# DATASET CONTENT
•••
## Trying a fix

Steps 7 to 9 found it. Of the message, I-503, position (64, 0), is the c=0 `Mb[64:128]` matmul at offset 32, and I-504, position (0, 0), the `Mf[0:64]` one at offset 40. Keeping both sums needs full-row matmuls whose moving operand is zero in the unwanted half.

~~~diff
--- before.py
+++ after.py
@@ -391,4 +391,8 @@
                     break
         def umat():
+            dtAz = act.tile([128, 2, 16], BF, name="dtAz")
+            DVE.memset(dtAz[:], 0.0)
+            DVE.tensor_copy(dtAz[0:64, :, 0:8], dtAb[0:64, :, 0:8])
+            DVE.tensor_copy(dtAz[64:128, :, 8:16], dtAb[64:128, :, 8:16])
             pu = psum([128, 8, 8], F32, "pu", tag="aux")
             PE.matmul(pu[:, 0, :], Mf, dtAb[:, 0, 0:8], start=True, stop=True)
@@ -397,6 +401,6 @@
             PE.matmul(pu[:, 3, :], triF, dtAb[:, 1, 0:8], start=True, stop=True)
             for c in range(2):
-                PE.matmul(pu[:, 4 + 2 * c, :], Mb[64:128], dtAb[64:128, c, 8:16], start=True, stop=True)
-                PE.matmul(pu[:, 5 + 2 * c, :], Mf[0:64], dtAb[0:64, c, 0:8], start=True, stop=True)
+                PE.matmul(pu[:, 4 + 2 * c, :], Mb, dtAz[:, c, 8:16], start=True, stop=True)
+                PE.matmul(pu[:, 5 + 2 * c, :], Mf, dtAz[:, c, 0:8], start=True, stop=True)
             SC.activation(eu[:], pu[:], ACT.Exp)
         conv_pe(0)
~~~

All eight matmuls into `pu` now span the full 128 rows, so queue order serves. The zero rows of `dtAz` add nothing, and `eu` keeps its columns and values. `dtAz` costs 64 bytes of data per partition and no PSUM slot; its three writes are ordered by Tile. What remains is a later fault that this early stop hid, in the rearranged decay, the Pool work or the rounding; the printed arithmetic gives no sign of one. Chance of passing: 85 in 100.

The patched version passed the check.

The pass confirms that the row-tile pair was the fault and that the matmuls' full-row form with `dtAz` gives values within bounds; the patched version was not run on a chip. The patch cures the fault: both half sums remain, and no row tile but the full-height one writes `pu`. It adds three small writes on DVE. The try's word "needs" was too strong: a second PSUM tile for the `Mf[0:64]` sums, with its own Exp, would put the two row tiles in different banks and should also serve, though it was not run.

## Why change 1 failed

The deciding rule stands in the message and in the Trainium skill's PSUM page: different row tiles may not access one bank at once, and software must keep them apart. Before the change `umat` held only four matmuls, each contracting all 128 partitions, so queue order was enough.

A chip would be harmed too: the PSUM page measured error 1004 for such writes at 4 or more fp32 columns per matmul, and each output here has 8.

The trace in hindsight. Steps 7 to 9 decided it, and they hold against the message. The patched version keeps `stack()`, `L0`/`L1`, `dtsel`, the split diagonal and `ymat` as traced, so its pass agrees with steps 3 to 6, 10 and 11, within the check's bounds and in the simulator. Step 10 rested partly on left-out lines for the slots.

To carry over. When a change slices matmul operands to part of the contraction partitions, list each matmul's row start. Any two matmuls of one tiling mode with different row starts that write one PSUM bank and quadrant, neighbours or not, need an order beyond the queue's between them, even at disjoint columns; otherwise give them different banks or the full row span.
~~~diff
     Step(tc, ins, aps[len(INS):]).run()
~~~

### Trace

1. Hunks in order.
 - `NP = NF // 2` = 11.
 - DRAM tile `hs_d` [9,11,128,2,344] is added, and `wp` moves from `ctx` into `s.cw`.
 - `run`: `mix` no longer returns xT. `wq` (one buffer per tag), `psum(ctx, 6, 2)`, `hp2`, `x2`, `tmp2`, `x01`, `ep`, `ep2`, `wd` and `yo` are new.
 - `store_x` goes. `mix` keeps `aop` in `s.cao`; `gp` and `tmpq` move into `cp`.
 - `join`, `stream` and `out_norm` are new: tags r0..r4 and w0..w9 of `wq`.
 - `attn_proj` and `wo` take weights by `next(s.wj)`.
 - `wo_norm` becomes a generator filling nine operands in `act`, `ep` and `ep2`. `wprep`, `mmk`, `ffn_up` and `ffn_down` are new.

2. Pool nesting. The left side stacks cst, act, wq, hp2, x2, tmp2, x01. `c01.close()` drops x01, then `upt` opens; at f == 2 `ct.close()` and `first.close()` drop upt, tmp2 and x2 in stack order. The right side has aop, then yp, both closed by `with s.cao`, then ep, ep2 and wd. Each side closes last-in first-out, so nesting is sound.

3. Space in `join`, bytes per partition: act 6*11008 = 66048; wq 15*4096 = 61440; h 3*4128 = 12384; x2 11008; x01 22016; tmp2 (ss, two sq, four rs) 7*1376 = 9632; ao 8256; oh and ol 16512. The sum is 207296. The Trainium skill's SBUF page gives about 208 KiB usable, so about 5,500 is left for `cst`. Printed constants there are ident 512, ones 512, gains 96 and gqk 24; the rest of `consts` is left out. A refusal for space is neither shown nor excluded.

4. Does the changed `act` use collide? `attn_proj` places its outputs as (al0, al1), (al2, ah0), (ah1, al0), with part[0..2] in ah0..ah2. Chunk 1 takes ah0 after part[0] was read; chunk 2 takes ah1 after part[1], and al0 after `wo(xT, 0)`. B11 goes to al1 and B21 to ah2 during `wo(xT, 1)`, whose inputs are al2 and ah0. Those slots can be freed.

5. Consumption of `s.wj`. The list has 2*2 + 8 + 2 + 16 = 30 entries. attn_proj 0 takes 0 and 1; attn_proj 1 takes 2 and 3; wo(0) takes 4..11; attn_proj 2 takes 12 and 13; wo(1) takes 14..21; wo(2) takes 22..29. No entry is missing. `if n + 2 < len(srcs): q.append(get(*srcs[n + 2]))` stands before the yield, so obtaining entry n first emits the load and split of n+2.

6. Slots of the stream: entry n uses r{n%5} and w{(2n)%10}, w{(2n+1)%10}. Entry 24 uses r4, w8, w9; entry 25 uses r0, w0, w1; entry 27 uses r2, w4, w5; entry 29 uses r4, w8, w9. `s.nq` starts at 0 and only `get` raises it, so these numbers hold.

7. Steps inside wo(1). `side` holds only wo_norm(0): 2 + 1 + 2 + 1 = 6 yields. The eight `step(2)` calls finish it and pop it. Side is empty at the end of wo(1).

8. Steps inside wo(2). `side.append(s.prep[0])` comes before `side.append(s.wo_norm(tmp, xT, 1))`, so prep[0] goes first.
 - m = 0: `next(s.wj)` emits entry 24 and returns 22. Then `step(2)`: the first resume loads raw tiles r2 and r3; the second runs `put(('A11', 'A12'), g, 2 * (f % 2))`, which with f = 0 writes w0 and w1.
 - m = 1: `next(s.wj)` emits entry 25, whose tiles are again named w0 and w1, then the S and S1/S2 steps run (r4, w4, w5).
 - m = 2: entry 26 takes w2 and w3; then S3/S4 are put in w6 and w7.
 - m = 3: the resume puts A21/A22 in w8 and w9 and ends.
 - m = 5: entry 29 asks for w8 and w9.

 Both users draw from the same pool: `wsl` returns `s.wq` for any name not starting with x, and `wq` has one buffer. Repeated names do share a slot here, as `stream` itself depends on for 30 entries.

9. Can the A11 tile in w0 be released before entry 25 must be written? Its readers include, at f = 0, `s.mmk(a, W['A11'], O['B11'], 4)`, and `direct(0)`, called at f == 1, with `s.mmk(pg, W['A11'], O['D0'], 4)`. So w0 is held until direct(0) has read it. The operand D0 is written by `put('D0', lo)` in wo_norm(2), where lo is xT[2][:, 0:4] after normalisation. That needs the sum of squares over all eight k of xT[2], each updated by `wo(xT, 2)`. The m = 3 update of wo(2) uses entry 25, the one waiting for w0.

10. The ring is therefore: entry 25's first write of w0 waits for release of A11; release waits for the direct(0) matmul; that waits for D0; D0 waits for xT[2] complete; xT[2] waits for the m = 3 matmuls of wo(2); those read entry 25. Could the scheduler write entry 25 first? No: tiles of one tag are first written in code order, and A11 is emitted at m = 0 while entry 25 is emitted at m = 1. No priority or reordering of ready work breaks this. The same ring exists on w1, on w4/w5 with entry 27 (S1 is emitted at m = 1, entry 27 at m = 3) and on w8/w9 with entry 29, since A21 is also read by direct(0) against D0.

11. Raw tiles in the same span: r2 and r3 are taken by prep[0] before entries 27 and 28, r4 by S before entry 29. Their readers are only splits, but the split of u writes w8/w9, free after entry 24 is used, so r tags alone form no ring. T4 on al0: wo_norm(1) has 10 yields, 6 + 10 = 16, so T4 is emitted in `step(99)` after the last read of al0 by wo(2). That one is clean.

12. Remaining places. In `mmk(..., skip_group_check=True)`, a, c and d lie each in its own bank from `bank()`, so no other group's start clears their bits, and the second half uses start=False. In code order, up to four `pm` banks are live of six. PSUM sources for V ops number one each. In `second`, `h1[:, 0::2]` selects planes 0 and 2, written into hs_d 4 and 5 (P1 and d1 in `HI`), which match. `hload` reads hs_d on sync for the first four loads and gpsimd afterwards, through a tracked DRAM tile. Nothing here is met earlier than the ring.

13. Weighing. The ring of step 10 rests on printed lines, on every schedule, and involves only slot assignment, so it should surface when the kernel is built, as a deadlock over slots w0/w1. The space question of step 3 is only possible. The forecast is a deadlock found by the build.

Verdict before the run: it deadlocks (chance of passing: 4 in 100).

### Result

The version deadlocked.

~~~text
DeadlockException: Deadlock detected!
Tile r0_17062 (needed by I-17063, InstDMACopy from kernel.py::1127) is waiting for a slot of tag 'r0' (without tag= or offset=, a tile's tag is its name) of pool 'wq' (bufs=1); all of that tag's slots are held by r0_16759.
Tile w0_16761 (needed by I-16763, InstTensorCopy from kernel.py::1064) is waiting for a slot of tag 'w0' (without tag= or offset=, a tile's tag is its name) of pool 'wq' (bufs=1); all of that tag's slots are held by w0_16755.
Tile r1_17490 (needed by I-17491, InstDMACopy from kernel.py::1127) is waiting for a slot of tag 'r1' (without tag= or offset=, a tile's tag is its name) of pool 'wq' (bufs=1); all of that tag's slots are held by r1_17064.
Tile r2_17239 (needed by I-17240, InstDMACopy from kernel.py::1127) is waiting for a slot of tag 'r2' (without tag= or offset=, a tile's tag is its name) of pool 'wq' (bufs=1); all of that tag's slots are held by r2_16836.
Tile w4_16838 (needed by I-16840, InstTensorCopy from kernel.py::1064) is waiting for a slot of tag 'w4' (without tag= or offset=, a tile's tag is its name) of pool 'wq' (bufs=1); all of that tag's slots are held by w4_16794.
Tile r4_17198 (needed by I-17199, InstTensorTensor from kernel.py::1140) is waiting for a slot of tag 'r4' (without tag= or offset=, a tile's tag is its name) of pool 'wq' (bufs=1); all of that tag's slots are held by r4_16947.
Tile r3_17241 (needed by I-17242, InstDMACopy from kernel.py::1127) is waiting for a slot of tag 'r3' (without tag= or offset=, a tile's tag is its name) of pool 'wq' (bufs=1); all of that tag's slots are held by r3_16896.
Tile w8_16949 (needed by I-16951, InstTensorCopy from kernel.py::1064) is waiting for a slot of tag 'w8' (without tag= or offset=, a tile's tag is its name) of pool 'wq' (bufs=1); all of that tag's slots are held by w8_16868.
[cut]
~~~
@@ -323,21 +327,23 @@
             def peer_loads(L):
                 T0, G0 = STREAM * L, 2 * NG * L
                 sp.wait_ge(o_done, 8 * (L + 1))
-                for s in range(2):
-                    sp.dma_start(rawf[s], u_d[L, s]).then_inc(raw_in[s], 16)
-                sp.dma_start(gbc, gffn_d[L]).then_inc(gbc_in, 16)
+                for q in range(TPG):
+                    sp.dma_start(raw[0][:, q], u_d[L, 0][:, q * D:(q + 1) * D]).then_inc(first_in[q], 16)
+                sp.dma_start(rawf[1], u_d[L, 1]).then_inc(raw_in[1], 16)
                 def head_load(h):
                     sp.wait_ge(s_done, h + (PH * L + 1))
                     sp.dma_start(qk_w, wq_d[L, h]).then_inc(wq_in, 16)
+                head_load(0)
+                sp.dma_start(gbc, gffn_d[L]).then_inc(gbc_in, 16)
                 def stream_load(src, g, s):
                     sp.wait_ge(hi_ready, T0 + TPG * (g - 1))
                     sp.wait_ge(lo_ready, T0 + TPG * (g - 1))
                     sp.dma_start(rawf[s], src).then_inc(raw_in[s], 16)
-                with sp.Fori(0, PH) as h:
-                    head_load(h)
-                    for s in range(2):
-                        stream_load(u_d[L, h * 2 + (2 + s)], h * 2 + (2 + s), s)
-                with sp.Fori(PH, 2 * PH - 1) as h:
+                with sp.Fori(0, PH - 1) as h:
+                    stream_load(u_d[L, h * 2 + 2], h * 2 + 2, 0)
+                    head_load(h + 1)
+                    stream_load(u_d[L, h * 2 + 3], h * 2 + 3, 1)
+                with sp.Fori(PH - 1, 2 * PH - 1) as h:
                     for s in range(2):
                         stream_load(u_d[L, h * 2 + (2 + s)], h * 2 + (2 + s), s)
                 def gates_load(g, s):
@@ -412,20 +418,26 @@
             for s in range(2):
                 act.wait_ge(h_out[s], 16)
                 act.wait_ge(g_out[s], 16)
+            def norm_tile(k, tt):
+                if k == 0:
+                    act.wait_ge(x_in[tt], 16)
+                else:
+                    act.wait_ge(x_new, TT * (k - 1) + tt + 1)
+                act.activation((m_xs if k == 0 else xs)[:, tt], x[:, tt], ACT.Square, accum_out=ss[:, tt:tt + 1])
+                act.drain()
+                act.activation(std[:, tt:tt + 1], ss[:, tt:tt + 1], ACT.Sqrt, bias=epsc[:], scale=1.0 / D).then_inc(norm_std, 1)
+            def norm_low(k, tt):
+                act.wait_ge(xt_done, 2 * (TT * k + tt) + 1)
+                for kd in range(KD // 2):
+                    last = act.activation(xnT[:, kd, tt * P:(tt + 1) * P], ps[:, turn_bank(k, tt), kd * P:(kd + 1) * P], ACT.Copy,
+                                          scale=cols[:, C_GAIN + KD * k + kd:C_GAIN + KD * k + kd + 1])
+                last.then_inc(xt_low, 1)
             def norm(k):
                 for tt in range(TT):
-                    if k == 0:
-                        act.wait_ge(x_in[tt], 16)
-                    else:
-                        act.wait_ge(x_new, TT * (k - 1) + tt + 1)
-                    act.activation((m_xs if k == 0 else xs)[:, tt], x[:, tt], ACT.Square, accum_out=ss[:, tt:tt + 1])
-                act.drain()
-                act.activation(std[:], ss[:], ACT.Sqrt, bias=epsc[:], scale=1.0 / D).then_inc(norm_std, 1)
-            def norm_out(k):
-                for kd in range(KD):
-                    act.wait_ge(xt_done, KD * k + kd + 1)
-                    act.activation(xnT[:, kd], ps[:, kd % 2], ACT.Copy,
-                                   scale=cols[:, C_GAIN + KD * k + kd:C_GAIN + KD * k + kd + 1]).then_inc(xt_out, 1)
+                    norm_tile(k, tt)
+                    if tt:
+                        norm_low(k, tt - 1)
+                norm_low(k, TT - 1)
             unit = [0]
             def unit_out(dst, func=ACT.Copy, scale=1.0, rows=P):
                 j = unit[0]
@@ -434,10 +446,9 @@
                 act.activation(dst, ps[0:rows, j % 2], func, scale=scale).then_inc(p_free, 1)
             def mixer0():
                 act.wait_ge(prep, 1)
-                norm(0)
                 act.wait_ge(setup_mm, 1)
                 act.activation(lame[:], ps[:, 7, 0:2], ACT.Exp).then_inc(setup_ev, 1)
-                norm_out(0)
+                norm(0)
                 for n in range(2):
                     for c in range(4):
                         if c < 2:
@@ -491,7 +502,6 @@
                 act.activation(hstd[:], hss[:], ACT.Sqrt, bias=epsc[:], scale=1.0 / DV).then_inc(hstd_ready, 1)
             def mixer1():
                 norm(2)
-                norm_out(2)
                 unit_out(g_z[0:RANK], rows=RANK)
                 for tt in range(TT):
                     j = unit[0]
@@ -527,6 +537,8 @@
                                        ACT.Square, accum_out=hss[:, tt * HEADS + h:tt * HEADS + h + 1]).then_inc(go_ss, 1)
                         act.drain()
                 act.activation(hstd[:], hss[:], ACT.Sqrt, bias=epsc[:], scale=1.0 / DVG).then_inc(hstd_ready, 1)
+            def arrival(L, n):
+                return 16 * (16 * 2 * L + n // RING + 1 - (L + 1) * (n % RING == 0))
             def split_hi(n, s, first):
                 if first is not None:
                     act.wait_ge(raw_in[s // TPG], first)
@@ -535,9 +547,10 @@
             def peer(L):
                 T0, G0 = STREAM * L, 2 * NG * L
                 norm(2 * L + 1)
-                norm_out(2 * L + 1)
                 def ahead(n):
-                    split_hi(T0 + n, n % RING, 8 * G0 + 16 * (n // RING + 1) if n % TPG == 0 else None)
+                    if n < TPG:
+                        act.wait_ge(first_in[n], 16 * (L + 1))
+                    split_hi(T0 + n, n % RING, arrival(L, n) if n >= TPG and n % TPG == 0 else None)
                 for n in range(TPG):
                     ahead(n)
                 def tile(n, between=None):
•••
# BRIEF
"inside" is the string to look for; please copy every line of the records above where it appears.

# WRITTEN SOLUTION
7. Steps inside wo(1). `side` holds only wo_norm(0): 2 + 1 + 2 + 1 = 6 yields. The eight `step(2)` calls finish it and pop it. Side is empty at the end of wo(1).
8. Steps inside wo(2). `side.append(s.prep[0])` comes before `side.append(s.wo_norm(tmp, xT, 1))`, so prep[0] goes first.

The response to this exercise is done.